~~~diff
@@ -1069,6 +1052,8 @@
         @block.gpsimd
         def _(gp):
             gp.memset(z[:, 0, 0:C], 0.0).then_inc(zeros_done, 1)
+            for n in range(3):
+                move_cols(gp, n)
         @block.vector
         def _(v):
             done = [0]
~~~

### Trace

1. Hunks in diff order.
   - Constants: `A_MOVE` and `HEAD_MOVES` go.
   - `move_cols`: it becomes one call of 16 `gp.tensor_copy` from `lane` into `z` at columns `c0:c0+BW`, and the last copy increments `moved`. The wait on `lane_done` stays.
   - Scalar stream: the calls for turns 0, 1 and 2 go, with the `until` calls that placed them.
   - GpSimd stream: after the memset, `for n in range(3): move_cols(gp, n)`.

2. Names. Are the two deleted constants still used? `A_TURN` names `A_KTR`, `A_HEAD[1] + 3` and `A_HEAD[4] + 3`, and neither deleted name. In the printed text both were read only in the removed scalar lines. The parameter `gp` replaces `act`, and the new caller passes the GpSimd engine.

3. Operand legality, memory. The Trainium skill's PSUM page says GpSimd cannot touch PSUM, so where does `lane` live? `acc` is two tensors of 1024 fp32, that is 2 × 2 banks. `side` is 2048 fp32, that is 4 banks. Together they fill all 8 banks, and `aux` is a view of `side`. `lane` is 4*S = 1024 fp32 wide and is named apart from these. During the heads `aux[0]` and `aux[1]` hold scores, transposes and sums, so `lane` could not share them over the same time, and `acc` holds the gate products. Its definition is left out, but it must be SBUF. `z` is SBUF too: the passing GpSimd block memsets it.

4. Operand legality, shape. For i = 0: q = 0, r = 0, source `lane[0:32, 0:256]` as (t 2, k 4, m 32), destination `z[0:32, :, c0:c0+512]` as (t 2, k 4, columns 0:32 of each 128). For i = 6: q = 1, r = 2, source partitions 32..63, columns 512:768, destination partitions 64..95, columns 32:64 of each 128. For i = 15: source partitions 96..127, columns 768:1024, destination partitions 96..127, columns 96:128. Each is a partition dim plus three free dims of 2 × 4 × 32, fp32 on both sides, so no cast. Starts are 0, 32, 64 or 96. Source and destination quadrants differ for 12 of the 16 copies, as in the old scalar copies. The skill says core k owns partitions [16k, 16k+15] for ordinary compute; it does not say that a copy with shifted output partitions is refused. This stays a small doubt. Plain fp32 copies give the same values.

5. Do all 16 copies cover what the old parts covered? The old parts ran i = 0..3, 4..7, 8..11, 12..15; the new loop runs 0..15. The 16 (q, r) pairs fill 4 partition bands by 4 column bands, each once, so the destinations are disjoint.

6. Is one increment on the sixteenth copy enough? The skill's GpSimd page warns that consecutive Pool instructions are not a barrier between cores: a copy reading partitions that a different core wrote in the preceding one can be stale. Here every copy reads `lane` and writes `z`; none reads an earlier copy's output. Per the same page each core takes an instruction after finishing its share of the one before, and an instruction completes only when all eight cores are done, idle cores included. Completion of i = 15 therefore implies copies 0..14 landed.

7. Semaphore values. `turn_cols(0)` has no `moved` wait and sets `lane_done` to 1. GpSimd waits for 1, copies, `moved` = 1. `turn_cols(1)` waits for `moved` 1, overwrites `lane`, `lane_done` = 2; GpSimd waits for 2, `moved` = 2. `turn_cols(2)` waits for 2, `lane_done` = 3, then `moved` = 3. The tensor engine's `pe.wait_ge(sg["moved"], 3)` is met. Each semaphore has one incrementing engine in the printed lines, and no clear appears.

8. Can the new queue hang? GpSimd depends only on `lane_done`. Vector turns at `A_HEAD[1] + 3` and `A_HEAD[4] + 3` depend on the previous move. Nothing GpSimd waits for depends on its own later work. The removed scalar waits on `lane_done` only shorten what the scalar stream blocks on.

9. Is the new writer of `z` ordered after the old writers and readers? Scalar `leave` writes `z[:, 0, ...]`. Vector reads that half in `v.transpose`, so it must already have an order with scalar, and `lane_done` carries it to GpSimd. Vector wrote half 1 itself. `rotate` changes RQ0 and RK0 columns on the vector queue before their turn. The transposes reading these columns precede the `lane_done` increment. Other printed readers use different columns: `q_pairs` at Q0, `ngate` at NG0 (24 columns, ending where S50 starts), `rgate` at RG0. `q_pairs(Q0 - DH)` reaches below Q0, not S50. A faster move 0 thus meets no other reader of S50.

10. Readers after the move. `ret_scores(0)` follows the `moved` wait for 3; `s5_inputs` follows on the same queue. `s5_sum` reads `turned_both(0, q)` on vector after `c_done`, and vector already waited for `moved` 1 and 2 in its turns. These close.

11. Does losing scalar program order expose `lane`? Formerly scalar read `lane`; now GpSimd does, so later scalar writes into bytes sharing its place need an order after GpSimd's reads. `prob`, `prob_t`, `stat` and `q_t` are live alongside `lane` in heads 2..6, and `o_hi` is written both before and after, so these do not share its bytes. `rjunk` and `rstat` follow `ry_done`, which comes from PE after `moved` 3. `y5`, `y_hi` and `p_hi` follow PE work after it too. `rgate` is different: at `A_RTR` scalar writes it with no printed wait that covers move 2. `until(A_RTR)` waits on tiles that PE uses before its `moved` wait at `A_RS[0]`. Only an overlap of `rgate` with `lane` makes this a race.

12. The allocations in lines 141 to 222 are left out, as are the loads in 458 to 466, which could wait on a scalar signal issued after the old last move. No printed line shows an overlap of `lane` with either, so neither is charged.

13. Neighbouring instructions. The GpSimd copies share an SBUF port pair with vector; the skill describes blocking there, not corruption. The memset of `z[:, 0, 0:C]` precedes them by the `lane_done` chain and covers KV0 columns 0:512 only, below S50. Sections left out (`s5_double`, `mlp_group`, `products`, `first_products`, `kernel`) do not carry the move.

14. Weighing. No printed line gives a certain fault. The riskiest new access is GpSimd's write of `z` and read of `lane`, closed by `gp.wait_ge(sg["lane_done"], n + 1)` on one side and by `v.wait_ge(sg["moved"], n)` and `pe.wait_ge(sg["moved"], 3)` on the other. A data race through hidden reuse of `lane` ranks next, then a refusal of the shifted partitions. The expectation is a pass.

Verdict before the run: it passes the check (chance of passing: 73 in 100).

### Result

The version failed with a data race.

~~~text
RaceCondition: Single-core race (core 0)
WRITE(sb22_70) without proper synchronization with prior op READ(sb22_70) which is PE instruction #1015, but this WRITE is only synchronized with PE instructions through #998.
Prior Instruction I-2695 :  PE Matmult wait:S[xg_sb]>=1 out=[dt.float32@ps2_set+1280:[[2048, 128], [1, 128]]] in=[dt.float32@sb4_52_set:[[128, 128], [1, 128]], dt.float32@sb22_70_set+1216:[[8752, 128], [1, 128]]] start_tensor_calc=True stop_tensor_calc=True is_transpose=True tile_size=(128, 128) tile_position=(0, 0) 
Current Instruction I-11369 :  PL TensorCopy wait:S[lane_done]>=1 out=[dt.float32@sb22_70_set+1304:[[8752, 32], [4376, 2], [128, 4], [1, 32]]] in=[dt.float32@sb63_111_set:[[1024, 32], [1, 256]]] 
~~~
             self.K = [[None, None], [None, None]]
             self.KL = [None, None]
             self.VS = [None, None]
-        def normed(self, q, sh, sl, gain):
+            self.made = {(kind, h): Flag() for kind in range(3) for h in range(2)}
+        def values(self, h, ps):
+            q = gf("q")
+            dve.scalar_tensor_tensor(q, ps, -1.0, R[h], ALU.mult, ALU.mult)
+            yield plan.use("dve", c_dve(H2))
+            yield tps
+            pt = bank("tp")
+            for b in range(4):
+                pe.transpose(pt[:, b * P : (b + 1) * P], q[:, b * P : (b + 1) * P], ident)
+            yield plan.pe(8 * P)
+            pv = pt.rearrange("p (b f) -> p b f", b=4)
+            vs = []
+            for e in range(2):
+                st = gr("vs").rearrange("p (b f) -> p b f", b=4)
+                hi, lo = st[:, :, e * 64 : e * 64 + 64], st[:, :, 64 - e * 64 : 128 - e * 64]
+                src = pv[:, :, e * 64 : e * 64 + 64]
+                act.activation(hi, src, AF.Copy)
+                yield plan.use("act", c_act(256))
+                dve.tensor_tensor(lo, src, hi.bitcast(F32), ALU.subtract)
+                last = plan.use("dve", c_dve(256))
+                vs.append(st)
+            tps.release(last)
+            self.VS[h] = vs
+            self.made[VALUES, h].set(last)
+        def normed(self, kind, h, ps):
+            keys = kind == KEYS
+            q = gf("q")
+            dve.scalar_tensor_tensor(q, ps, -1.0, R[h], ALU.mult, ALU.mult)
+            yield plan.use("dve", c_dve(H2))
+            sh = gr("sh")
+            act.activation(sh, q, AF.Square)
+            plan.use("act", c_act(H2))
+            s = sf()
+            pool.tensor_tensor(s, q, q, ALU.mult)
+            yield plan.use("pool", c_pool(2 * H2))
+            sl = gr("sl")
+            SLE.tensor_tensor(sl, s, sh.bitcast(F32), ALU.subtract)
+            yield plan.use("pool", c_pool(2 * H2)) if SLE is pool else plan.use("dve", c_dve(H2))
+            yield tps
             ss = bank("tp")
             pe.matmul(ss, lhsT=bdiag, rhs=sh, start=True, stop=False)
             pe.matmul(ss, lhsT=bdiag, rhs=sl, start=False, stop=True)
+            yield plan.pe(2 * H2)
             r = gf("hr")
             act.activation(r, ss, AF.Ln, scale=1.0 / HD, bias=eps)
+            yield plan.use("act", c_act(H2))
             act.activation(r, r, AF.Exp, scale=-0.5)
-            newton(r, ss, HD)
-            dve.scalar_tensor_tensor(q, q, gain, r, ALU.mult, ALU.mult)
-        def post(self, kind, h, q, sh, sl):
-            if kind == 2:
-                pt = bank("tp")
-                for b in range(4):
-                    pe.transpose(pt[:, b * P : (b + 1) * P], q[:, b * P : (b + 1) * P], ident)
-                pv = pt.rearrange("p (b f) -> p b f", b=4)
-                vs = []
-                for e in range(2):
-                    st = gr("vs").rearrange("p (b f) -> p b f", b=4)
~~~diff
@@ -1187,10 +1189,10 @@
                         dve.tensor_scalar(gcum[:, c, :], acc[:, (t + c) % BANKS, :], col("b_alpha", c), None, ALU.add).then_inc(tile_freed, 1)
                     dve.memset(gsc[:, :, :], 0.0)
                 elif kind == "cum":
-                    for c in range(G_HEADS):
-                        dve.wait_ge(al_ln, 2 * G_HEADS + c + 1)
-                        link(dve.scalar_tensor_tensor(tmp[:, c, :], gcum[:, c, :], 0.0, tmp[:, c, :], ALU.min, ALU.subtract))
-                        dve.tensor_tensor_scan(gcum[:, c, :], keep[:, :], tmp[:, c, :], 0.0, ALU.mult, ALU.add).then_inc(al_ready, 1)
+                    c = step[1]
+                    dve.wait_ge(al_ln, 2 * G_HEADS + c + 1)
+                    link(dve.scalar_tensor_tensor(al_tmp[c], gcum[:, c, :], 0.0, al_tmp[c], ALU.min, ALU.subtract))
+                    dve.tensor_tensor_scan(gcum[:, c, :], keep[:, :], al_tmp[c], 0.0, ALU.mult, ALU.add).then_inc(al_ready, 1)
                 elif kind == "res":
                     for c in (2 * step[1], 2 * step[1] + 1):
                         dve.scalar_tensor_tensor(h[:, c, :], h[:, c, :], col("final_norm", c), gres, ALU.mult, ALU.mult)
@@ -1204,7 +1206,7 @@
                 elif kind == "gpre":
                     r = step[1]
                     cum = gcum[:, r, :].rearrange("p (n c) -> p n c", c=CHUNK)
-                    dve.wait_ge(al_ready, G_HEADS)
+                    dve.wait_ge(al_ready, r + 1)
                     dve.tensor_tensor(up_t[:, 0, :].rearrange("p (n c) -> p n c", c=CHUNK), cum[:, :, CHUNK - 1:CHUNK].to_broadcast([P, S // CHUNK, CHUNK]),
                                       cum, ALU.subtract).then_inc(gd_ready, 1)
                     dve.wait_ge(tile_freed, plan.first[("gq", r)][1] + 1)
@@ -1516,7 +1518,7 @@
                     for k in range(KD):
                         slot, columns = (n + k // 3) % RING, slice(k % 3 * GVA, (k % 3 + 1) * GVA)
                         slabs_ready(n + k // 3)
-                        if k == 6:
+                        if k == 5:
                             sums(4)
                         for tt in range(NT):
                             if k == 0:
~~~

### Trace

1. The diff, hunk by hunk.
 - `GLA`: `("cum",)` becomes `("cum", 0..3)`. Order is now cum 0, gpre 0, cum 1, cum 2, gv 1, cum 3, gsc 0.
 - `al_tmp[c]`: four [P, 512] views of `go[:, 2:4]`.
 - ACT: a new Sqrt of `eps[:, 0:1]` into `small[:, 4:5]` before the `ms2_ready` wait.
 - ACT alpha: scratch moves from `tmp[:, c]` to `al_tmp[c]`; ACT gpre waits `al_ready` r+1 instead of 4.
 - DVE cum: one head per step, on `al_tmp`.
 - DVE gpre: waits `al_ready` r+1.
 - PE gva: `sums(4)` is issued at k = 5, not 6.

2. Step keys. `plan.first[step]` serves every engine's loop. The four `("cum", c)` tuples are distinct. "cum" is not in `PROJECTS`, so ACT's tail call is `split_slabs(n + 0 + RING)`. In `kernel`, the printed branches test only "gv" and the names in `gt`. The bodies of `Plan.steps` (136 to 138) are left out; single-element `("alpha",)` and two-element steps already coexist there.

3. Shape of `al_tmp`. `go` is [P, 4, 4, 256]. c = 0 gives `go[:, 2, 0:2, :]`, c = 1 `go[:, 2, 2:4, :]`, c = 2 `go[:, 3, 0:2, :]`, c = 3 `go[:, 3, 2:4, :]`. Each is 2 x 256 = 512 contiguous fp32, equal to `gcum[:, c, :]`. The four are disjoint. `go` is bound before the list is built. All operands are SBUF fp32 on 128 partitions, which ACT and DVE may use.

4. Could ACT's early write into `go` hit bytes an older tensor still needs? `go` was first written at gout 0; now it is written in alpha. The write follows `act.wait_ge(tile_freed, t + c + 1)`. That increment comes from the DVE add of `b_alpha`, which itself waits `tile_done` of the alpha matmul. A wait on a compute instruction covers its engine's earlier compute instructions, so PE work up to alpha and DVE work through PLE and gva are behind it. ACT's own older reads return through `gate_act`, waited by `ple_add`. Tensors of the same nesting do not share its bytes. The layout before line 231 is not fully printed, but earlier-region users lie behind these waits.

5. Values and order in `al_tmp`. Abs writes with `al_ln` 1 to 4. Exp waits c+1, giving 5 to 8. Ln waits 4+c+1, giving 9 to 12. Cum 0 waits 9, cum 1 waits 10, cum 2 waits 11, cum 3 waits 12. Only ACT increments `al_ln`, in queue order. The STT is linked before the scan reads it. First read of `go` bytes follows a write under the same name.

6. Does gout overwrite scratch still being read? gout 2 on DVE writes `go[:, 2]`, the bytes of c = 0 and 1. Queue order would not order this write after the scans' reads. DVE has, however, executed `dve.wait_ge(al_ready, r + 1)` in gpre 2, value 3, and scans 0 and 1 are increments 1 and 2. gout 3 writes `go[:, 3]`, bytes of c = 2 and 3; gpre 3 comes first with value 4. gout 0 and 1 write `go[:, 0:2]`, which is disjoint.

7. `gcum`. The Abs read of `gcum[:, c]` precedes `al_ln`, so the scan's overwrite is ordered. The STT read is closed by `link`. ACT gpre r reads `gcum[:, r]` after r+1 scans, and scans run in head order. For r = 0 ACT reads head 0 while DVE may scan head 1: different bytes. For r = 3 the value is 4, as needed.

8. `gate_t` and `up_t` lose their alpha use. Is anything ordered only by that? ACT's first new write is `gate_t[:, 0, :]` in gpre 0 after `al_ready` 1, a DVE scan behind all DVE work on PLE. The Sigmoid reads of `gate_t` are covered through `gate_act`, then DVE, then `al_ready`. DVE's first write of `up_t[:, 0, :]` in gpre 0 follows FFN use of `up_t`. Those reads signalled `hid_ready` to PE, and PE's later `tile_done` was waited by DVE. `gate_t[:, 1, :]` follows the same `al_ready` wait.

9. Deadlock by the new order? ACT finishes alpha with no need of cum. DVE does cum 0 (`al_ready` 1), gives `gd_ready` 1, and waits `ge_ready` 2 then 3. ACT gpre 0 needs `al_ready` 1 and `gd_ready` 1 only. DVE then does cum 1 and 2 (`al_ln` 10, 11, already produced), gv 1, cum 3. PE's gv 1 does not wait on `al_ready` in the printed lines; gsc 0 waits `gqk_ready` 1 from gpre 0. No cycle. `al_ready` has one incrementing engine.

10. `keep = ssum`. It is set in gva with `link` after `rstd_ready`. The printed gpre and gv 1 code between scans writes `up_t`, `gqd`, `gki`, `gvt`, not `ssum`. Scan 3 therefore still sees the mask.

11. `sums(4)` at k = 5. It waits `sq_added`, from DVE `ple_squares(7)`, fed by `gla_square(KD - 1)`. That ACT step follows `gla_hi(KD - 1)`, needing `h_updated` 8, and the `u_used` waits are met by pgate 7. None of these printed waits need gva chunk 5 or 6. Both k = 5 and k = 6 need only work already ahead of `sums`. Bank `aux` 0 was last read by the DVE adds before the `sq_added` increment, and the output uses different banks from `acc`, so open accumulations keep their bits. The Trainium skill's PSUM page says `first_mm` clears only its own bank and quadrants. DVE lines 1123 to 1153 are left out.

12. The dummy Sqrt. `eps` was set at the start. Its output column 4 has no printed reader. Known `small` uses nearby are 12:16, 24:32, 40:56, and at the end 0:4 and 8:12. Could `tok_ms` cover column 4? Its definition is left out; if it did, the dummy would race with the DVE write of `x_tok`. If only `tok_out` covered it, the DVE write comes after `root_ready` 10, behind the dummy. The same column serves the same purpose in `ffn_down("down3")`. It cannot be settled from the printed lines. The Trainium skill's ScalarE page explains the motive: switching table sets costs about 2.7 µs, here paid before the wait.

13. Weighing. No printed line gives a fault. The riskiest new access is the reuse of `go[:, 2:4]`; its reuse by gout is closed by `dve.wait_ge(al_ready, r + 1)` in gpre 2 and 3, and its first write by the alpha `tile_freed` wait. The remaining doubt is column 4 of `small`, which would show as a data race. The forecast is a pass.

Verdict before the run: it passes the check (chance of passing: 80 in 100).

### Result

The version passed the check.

· · · ·

Give only the lines from the one holding "cum 3, gsc 0." through the one holding "k = 5, not 6.", each restated exactly as it appears above.

**Written solution:**
 - `GLA`: `("cum",)` becomes `("cum", 0..3)`. Order is now cum 0, gpre 0, cum 1, cum 2, gv 1, cum 3, gsc 0.
 - `al_tmp[c]`: four [P, 512] views of `go[:, 2:4]`.
 - ACT: a new Sqrt of `eps[:, 0:1]` into `small[:, 4:5]` before the `ms2_ready` wait.
 - ACT alpha: scratch moves from `tmp[:, c]` to `al_tmp[c]`; ACT gpre waits `al_ready` r+1 instead of 4.
 - DVE cum: one head per step, on `al_tmp`.
 - DVE gpre: waits `al_ready` r+1.
 - PE gva: `sums(4)` is issued at k = 5, not 6.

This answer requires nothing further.